▶ Instructions to follow
Scan the entries for the word "PAIRED" and return every line that has it.

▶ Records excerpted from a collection
________________________________________

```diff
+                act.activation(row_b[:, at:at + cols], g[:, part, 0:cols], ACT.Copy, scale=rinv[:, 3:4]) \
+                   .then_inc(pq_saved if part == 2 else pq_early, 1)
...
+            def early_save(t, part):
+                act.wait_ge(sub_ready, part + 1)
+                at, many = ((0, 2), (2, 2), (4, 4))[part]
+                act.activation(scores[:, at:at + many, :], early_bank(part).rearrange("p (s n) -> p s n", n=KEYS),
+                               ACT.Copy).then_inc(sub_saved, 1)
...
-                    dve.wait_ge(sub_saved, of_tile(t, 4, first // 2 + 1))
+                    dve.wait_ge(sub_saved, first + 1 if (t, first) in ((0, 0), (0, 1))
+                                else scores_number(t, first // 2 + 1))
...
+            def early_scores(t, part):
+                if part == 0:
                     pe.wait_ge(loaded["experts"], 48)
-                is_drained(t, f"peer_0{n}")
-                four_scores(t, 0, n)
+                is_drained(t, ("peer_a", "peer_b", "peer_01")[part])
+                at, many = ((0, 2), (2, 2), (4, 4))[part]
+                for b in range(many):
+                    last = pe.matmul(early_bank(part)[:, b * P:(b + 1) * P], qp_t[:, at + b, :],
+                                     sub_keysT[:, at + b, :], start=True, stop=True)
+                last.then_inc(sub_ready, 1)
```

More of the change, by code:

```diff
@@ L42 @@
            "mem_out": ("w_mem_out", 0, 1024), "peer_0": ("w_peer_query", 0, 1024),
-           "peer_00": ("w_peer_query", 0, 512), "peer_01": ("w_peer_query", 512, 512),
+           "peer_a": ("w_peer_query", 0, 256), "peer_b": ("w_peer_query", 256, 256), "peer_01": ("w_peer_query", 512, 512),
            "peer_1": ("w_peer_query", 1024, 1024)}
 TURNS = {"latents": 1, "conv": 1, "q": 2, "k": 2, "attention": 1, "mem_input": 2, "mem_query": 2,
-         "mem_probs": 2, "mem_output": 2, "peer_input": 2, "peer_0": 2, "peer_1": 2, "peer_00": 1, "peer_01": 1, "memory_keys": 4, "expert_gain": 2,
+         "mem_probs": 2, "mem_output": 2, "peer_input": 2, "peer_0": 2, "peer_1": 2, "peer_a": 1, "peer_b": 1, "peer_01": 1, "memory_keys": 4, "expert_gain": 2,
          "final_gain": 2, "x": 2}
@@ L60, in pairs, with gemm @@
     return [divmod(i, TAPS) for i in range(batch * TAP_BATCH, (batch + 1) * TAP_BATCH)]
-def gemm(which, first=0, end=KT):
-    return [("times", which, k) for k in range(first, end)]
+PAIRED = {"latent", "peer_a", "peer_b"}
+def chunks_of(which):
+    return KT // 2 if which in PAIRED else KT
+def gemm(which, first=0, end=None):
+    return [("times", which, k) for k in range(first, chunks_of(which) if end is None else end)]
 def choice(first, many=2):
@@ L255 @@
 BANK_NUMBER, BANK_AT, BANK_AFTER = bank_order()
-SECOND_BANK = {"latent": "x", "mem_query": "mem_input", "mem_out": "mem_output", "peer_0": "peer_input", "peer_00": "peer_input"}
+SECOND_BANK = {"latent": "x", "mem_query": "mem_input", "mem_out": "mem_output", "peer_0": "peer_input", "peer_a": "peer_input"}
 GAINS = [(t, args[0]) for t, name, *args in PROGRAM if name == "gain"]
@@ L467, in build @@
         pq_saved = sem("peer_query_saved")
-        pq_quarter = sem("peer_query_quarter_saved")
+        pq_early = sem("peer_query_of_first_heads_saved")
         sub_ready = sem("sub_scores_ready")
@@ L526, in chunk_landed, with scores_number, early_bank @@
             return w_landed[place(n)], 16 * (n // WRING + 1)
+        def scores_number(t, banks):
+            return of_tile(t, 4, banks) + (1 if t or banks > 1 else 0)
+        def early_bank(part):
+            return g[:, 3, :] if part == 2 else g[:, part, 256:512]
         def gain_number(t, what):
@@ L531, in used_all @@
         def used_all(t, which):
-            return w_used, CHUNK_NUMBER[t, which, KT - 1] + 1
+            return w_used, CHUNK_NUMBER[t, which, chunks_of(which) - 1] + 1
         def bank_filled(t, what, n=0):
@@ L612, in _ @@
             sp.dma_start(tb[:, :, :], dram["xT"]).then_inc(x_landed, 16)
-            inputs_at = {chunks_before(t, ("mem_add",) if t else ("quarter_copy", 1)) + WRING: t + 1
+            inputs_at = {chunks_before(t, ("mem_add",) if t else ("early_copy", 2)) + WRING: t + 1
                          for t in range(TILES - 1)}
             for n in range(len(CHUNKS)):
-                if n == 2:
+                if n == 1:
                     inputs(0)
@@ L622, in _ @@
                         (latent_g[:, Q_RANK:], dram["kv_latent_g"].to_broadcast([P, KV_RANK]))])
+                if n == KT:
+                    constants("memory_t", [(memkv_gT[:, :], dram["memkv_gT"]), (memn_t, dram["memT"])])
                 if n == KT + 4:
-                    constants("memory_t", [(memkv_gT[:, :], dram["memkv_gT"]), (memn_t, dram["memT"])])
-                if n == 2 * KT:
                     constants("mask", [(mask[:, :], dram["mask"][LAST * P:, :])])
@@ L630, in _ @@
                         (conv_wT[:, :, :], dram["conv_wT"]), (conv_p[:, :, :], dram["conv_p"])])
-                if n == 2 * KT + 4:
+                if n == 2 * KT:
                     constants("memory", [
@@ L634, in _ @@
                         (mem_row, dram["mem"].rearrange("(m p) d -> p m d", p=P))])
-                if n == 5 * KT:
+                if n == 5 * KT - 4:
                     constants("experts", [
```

________________________________________

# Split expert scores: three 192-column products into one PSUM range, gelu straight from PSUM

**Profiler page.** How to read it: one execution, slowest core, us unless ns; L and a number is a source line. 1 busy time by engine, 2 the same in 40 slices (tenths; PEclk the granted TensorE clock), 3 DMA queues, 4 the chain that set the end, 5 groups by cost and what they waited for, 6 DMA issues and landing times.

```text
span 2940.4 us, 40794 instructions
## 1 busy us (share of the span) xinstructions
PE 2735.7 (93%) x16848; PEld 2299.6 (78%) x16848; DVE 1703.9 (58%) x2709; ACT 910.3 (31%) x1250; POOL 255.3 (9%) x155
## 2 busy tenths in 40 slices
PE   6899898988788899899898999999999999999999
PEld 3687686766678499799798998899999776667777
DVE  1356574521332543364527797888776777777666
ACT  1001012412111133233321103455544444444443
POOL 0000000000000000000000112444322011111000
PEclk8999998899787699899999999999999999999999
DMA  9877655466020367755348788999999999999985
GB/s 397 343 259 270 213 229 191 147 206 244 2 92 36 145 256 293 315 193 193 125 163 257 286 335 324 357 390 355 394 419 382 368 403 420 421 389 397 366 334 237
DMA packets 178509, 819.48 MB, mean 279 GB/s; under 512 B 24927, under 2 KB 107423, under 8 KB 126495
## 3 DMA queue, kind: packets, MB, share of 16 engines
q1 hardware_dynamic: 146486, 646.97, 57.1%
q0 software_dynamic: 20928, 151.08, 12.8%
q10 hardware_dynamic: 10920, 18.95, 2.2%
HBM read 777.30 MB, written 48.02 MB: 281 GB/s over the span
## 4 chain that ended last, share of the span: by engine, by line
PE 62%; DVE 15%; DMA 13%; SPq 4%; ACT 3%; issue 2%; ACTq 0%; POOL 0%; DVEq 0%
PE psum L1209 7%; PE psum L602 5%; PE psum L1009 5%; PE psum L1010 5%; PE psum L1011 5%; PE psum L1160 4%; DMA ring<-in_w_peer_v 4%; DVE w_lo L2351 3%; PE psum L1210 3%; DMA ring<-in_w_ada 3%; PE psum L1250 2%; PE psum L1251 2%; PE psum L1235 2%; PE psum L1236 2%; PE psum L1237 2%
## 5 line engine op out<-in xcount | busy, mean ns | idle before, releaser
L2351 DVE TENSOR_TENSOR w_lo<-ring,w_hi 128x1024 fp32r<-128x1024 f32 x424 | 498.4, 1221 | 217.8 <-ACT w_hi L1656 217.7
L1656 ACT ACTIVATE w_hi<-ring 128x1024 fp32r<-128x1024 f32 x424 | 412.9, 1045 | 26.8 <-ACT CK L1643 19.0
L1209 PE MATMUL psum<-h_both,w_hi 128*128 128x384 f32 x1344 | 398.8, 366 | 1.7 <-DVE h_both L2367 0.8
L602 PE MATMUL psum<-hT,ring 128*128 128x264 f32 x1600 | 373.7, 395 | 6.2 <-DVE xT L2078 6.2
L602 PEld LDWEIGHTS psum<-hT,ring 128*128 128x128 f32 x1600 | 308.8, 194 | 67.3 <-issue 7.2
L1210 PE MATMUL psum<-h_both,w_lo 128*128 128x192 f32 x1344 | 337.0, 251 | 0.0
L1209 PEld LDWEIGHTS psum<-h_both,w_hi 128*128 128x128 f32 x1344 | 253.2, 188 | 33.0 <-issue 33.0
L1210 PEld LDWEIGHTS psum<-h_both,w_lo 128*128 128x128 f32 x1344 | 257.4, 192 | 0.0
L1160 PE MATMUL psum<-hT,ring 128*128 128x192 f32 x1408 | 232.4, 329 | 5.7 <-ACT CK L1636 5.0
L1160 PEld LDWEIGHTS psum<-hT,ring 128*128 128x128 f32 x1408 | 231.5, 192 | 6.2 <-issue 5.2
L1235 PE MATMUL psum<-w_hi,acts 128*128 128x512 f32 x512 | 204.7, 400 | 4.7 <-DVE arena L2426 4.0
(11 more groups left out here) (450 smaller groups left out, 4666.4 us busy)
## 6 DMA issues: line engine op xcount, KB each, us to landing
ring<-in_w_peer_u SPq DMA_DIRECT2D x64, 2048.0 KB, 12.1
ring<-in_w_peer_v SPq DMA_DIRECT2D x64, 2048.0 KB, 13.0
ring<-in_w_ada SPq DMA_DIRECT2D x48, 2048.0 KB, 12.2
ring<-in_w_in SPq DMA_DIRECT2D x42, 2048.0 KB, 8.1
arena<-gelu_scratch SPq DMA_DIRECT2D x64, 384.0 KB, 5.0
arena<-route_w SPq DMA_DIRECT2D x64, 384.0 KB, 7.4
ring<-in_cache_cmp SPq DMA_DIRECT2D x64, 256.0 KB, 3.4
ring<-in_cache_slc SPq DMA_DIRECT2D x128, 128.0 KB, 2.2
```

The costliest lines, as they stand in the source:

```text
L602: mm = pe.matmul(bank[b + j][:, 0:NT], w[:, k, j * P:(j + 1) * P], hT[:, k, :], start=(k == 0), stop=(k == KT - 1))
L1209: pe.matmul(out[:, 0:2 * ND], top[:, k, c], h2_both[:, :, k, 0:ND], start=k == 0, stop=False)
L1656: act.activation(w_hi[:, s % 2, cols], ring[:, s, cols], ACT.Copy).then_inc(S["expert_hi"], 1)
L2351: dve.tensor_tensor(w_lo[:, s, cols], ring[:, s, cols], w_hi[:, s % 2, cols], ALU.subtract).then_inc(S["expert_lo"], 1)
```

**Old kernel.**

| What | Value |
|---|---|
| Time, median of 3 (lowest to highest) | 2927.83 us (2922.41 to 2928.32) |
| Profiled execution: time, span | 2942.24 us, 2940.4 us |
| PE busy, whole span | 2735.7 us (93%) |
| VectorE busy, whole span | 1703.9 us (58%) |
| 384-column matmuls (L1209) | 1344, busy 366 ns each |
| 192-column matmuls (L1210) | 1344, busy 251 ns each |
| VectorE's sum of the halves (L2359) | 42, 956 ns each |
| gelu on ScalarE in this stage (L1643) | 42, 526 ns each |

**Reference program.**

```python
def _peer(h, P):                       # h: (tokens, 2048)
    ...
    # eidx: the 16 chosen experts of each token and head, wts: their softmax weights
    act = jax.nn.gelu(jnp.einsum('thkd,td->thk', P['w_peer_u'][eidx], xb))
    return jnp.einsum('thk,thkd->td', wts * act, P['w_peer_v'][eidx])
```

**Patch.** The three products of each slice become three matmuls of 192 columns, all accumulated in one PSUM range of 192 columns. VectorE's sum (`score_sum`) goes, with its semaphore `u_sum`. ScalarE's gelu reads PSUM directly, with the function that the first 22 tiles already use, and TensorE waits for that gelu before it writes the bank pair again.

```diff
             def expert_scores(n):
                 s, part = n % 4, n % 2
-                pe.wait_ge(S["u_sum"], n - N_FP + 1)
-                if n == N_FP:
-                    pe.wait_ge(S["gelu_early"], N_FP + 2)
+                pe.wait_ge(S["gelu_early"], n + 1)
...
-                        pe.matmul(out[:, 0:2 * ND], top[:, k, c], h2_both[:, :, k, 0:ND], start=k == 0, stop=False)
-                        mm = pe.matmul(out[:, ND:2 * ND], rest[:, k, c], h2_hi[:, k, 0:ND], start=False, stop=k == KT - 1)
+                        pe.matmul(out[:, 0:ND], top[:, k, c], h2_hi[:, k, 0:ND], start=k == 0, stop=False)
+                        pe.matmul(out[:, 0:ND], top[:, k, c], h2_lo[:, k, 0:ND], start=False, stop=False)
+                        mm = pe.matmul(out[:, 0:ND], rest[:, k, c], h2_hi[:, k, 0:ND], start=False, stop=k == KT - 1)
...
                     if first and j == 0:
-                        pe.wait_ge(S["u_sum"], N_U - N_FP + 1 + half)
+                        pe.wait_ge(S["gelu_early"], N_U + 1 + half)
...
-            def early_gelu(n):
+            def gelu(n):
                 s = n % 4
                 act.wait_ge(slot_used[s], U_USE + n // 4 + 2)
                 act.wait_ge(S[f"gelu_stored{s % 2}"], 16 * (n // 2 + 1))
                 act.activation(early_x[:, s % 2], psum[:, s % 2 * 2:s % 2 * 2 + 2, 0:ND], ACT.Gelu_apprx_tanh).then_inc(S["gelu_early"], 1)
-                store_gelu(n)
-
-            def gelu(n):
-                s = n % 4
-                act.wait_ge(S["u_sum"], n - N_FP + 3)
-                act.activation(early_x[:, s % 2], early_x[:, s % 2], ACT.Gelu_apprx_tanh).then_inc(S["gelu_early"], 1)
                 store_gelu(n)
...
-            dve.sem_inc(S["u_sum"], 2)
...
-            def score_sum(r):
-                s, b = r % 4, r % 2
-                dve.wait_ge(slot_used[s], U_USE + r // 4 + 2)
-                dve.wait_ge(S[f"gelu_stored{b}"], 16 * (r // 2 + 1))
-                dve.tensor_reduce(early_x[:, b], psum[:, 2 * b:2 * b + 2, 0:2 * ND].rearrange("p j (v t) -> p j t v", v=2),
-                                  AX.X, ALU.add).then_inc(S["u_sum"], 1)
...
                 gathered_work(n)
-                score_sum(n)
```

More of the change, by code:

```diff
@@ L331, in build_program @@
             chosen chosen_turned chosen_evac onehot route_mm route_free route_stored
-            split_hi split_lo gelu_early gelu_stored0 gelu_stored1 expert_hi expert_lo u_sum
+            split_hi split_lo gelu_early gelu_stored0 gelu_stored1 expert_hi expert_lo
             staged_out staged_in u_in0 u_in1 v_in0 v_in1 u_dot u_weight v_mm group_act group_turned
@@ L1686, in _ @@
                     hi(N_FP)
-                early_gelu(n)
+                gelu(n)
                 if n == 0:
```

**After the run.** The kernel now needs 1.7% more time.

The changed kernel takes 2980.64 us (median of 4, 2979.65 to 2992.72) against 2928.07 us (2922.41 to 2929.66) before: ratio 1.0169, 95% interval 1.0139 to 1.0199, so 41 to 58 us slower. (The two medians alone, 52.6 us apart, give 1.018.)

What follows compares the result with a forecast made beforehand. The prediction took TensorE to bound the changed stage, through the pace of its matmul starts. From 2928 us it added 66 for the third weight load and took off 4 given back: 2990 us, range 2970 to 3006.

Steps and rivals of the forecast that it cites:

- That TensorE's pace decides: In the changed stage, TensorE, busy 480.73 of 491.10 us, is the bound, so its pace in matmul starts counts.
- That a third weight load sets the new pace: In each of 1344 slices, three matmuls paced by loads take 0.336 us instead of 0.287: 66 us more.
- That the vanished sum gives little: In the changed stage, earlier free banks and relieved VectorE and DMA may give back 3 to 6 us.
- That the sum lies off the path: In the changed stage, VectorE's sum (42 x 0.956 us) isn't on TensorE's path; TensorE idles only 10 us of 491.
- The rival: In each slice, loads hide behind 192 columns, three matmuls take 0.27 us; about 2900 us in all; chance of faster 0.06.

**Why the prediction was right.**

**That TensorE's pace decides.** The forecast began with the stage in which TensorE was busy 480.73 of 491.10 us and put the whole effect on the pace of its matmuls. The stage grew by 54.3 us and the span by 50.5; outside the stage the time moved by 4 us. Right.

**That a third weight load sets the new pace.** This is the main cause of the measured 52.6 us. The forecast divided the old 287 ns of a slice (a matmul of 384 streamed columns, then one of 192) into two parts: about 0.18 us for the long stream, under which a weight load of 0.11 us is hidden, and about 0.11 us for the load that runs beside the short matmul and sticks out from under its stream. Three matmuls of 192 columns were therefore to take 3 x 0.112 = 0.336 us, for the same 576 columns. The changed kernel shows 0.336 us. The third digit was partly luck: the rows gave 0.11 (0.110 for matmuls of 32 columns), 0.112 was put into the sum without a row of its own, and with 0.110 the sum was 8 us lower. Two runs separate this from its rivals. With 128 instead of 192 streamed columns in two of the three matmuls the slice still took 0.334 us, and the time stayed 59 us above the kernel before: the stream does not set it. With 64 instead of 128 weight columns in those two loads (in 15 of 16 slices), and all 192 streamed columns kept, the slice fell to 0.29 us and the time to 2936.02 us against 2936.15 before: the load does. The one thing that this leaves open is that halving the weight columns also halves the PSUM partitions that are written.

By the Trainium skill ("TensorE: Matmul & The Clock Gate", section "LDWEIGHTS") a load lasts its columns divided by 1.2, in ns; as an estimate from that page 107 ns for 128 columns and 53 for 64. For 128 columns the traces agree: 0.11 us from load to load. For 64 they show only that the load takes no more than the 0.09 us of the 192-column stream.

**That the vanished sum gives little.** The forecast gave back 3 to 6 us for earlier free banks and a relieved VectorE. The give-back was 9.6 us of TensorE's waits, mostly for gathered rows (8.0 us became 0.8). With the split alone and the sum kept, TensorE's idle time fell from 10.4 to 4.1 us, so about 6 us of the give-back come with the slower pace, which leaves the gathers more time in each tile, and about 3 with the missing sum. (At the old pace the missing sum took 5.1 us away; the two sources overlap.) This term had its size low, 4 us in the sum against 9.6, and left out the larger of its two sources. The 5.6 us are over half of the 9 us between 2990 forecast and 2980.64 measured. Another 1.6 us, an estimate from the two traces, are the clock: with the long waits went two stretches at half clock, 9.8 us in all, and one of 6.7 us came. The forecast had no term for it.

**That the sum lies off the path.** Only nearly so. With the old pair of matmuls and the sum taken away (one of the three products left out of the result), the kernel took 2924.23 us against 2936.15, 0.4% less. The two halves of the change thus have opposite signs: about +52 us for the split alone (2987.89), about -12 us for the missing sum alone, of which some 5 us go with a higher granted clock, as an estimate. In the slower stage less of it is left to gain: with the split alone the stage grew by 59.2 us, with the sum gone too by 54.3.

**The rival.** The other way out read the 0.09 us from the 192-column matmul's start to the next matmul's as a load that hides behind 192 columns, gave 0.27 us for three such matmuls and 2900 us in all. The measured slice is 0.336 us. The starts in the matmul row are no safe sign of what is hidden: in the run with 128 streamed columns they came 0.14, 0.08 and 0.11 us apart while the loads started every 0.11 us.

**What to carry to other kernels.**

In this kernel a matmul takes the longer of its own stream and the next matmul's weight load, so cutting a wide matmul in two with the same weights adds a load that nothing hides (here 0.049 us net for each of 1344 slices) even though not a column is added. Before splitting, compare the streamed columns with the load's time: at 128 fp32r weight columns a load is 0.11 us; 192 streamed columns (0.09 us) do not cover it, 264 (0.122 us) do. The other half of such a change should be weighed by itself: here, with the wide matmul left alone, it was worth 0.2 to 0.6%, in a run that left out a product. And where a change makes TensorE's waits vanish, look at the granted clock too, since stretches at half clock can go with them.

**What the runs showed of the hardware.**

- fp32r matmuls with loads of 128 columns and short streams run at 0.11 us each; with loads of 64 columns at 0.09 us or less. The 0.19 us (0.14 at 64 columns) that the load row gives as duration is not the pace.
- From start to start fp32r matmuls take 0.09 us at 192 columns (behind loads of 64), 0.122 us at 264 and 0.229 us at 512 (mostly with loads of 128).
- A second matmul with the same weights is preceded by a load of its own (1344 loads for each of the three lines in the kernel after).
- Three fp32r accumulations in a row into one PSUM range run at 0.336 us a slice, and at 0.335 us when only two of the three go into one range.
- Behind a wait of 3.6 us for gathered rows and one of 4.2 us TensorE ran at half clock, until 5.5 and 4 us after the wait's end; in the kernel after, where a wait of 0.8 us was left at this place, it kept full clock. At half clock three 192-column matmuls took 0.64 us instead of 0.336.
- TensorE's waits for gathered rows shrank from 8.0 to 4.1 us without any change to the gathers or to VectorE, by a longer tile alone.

________________________________________

▶ Solution to this task
+PAIRED = {"latent", "peer_a", "peer_b"}
+    return KT // 2 if which in PAIRED else KT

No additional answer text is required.